→ Problem description: Report every line of the records that contains the word "three".

→ Collected data entries:

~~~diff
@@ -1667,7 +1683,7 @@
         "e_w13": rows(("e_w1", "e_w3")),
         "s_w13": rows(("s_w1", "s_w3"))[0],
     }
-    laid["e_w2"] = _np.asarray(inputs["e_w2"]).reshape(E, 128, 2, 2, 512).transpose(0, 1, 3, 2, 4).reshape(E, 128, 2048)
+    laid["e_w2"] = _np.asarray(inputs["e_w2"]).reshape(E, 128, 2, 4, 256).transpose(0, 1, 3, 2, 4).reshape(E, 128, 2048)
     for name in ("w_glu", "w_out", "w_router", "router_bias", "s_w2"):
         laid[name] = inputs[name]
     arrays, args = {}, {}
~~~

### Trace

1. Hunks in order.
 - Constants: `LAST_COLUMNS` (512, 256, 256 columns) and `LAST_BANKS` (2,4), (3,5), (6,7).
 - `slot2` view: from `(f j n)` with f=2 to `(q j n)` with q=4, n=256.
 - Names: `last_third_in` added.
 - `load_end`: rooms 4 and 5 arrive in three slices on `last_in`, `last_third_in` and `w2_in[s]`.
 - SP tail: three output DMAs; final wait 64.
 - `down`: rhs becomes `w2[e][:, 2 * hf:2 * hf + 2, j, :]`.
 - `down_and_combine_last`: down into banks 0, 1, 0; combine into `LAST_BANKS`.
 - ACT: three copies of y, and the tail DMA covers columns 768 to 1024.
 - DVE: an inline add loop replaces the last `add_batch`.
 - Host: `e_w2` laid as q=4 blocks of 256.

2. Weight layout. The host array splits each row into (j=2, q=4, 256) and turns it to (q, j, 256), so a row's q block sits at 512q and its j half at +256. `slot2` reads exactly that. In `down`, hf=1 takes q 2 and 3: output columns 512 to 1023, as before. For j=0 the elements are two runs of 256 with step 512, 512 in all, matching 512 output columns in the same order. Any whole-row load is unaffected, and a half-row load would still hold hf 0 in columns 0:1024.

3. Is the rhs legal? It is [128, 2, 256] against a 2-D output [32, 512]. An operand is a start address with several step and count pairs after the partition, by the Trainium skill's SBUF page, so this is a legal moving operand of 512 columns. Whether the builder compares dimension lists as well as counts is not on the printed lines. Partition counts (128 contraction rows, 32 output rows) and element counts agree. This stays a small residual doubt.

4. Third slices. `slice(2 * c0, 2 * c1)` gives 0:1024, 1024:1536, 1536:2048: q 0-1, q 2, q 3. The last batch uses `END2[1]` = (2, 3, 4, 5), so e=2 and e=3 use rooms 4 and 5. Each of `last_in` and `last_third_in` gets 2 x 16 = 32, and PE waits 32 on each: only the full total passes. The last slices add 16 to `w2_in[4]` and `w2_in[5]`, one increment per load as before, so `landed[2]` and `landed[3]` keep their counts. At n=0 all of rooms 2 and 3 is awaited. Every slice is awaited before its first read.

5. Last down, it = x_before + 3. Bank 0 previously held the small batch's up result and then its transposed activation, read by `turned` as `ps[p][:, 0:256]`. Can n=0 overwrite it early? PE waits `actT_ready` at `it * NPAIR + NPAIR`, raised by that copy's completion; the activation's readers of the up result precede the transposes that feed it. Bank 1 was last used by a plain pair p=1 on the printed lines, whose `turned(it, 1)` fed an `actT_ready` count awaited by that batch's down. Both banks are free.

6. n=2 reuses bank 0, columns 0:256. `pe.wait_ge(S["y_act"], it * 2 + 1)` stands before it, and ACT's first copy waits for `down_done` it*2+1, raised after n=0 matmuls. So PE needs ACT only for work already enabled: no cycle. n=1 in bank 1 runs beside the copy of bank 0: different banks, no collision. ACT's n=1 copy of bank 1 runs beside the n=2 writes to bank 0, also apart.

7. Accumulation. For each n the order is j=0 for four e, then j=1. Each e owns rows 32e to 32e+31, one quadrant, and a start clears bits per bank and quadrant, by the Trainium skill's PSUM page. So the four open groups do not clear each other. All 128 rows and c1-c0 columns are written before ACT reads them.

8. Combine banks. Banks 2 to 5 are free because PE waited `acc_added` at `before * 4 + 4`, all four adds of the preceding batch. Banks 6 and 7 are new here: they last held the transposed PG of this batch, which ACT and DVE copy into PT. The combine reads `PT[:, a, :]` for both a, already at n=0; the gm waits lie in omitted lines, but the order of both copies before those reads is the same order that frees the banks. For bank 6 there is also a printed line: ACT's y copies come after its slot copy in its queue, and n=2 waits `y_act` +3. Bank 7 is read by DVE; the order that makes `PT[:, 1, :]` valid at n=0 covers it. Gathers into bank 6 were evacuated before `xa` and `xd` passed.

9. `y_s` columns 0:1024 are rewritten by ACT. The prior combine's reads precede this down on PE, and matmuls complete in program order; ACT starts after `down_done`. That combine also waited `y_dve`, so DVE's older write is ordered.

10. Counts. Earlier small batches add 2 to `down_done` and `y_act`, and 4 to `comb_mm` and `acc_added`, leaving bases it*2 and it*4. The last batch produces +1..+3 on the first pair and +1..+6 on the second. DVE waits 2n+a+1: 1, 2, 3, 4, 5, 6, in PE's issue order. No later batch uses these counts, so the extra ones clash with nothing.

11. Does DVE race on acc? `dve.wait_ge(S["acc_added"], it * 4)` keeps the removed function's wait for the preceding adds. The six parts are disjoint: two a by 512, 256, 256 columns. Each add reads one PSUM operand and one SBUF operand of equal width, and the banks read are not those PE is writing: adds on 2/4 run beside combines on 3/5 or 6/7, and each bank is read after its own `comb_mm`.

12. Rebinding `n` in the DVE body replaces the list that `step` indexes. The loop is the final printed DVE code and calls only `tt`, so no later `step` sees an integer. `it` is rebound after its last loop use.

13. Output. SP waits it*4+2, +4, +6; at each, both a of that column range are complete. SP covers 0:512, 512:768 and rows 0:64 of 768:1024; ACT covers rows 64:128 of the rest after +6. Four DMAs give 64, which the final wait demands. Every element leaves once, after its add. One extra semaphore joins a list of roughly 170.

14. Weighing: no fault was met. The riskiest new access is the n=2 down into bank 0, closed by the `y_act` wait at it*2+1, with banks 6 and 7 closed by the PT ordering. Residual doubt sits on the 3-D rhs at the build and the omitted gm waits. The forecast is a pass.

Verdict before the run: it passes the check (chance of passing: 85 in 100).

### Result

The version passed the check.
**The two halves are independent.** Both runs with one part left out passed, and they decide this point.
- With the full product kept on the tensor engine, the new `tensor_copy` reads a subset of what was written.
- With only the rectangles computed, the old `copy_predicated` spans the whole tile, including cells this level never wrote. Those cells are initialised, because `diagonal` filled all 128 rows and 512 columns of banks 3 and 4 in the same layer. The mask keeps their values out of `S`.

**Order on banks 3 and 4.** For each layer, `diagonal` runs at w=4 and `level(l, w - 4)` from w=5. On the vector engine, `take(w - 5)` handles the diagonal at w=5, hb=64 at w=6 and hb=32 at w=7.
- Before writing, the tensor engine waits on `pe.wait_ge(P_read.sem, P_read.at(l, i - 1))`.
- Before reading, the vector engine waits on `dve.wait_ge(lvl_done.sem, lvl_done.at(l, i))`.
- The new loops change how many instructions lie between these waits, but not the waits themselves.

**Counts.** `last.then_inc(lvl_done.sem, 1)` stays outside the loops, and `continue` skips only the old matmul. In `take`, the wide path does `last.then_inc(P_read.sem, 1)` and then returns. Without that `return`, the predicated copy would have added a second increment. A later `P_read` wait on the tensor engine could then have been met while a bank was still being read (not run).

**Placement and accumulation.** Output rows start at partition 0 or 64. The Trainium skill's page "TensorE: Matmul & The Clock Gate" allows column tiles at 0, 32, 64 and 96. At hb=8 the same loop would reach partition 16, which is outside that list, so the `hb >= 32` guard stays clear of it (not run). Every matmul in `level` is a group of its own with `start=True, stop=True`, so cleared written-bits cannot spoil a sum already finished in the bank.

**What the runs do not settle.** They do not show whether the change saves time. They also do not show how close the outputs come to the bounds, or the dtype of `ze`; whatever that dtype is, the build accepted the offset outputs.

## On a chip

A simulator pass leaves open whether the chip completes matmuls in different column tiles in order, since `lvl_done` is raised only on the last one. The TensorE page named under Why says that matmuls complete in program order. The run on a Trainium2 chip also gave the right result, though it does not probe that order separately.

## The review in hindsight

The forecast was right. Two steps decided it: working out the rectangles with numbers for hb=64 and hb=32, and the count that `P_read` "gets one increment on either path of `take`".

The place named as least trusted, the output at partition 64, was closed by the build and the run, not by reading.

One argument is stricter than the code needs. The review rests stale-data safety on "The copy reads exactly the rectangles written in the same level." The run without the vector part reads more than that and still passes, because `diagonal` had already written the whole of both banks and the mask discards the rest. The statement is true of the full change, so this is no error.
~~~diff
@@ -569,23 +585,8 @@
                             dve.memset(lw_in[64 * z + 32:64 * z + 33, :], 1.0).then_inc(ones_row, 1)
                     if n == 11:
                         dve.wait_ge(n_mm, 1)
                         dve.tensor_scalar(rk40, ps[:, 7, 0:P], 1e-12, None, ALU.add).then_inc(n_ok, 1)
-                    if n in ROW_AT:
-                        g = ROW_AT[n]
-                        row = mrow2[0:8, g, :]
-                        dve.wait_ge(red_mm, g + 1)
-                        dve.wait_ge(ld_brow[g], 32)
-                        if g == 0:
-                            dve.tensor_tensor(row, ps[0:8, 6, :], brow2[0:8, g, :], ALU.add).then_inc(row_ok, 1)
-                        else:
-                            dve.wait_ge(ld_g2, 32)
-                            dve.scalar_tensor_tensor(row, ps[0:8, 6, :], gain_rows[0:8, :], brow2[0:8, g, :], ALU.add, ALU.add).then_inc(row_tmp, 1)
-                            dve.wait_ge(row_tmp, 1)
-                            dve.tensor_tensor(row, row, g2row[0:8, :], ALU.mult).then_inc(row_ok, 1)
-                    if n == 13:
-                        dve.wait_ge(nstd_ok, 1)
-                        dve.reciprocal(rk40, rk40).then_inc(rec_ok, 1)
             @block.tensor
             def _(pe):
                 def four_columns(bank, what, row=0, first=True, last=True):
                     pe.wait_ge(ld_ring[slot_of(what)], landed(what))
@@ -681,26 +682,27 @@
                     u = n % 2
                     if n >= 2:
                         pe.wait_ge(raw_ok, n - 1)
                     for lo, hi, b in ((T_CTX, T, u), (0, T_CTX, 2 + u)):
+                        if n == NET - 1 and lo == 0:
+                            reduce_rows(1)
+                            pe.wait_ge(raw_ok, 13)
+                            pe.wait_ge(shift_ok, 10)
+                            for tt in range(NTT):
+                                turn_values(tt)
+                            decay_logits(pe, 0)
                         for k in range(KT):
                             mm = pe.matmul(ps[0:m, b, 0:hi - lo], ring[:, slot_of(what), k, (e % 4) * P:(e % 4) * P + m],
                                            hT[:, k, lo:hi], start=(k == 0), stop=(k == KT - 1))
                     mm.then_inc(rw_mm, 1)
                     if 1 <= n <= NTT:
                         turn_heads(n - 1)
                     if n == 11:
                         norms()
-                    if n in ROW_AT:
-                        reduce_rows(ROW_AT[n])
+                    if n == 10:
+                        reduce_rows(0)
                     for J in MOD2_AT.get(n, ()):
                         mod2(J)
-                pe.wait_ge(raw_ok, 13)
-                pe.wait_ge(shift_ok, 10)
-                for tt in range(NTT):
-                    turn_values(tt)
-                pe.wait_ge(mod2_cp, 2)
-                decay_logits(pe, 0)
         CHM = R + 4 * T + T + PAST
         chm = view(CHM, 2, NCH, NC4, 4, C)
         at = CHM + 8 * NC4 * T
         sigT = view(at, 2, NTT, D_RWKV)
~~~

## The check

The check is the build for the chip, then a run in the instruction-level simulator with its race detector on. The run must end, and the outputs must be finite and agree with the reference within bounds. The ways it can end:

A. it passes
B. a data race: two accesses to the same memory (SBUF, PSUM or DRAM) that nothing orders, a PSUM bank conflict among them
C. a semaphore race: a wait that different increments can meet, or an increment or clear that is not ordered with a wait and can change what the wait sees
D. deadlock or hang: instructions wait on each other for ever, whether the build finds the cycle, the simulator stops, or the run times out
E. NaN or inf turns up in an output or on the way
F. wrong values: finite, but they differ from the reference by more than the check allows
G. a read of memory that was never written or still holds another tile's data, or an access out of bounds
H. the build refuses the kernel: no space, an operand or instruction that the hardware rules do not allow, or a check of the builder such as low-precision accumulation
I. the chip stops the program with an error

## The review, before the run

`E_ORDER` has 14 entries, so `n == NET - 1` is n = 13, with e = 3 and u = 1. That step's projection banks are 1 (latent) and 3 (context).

→ Response:
 - `load_end`: rooms 4 and 5 arrive in three slices on `last_in`, `last_third_in` and `w2_in[s]`.
 - SP tail: three output DMAs; final wait 64.
 - ACT: three copies of y, and the tail DMA covers columns 768 to 1024.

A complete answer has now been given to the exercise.